* _Required action_
Lines after the one containing "About level: a" are to be omitted; print exactly each line from the start of the records up to and including it.
----- Provided information
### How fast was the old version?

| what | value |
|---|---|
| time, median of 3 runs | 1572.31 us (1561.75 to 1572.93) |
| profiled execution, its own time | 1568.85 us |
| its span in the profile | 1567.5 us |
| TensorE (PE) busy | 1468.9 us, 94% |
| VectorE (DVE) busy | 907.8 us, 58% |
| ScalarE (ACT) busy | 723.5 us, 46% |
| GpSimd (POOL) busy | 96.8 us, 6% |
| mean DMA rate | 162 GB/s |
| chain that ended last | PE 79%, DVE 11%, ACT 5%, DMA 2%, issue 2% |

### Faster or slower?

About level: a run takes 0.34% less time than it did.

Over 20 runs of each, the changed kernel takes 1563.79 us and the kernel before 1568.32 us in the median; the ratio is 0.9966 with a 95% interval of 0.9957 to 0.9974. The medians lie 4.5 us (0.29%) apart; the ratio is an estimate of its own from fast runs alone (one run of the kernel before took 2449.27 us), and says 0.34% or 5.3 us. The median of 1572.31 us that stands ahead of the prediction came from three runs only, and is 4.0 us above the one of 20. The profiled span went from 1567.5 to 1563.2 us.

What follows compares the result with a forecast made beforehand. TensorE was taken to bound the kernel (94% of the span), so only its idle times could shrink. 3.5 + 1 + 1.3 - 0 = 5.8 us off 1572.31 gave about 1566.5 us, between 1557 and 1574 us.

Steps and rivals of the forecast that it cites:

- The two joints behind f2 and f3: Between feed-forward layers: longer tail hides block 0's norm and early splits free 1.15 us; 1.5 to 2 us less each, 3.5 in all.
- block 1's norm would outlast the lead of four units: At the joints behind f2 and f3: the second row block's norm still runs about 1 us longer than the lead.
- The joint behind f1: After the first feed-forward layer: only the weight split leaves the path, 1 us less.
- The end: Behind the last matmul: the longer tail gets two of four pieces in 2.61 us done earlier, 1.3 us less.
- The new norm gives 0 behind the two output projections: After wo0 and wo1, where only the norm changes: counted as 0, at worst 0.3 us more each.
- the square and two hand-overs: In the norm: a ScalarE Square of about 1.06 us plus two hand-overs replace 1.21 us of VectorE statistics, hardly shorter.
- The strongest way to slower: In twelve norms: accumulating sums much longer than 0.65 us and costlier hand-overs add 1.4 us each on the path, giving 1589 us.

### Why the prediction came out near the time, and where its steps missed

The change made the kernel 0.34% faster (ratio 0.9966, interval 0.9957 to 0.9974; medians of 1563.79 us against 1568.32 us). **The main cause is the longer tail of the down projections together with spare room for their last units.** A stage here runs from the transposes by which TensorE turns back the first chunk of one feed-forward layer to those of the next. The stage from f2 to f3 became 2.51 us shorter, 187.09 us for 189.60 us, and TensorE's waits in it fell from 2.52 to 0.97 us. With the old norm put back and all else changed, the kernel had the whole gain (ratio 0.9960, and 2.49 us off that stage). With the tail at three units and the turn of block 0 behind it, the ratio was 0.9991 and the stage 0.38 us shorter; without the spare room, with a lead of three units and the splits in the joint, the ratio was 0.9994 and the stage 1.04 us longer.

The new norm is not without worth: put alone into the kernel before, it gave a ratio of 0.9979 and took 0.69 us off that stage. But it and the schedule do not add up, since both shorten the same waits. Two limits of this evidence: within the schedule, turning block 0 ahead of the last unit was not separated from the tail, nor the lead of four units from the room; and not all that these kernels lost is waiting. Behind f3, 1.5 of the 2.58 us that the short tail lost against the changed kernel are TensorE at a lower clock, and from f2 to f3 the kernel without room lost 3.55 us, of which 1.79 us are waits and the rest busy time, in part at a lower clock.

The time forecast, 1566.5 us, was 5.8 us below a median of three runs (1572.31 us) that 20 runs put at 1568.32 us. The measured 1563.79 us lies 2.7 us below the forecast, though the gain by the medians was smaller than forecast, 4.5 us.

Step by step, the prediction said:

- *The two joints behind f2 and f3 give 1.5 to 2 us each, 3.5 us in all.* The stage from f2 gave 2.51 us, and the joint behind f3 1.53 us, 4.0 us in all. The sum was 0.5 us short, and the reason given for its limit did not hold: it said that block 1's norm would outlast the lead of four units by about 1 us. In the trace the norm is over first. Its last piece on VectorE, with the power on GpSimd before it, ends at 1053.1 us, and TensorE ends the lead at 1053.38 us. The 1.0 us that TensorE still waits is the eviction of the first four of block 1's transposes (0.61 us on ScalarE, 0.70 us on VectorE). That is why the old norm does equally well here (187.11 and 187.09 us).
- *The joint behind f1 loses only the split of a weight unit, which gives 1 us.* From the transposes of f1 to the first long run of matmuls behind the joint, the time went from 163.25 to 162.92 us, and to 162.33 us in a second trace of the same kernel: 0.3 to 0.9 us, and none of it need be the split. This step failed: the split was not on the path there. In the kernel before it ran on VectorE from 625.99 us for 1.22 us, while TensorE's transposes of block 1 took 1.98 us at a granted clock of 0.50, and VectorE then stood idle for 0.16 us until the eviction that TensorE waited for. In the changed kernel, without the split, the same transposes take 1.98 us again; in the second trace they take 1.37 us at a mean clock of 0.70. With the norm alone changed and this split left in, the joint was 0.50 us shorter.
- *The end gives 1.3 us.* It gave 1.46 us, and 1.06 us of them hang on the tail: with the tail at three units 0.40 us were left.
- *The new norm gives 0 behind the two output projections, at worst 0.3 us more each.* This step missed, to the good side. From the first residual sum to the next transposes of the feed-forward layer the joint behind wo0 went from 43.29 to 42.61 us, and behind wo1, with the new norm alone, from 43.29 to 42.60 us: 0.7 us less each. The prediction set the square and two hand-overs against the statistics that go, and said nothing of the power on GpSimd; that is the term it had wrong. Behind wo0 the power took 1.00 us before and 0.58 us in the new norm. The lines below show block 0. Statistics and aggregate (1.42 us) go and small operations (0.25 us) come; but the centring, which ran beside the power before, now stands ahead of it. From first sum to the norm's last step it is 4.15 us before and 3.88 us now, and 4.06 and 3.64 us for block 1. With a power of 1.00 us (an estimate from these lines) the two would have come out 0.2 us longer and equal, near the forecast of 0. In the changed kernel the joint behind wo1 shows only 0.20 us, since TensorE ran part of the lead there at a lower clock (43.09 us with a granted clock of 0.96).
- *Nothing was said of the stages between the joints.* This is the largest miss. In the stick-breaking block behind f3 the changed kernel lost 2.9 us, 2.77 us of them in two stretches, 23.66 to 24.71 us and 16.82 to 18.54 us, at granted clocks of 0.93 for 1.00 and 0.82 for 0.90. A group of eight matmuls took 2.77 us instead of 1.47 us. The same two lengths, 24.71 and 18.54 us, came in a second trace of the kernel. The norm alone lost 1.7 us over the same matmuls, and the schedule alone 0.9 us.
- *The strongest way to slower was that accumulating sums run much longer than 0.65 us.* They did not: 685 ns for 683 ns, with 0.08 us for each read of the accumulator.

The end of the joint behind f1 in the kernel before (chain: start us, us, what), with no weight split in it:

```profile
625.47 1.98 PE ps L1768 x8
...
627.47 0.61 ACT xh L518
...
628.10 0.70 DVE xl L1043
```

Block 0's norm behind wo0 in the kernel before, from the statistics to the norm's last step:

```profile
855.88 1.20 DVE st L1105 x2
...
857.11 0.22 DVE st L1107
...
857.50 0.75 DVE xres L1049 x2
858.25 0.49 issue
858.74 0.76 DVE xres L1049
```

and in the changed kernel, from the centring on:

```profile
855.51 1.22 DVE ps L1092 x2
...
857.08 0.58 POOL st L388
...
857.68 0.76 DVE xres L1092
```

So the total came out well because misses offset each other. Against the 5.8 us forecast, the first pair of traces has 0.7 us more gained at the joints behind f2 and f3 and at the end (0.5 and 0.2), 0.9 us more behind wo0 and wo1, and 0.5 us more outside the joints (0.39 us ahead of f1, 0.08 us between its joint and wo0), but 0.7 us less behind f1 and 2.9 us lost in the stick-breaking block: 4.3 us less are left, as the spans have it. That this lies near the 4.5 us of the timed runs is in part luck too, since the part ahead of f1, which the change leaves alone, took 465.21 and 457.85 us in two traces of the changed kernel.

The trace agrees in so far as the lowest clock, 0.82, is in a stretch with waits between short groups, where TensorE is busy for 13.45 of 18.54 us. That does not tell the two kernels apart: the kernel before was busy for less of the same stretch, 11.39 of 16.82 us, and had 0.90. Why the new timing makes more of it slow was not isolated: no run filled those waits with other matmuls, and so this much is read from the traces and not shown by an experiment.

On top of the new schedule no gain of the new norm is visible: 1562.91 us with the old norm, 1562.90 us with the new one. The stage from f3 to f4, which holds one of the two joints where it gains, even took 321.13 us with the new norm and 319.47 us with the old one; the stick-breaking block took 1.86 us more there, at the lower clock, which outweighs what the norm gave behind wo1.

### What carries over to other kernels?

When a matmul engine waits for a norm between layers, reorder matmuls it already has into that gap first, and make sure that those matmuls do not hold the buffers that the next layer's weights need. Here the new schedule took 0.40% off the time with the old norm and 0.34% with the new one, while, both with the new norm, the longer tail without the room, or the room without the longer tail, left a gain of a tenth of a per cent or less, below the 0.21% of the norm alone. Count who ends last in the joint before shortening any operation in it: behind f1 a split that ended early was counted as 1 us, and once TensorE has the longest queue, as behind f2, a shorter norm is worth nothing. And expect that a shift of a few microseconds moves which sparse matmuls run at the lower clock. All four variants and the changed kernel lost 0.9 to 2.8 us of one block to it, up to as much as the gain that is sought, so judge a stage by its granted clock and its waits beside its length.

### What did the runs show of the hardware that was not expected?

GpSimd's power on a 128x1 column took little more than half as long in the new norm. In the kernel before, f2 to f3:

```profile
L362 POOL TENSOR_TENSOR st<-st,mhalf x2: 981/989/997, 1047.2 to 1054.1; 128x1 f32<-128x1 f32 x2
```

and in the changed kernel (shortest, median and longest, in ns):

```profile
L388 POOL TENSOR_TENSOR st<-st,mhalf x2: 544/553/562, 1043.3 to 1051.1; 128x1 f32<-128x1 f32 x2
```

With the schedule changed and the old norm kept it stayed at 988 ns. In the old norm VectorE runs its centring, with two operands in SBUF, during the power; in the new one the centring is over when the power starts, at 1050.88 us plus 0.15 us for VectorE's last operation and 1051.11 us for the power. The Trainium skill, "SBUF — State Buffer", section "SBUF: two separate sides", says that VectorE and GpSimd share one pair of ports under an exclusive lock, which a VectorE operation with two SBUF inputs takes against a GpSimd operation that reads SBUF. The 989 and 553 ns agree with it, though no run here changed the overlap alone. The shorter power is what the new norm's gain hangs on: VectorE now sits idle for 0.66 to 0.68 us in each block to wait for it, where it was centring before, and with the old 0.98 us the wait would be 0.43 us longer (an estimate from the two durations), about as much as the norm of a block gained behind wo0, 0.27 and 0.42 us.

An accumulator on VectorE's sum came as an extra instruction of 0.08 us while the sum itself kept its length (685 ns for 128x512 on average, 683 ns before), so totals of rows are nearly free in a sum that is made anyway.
----------
* _Written response_
### How fast was the old version?

| what | value |
|---|---|
| time, median of 3 runs | 1572.31 us (1561.75 to 1572.93) |
| profiled execution, its own time | 1568.85 us |
| its span in the profile | 1567.5 us |
| TensorE (PE) busy | 1468.9 us, 94% |
| VectorE (DVE) busy | 907.8 us, 58% |
| ScalarE (ACT) busy | 723.5 us, 46% |
| GpSimd (POOL) busy | 96.8 us, 6% |
| mean DMA rate | 162 GB/s |
| chain that ended last | PE 79%, DVE 11%, ACT 5%, DMA 2%, issue 2% |

### Faster or slower?

About level: a run takes 0.34% less time than it did.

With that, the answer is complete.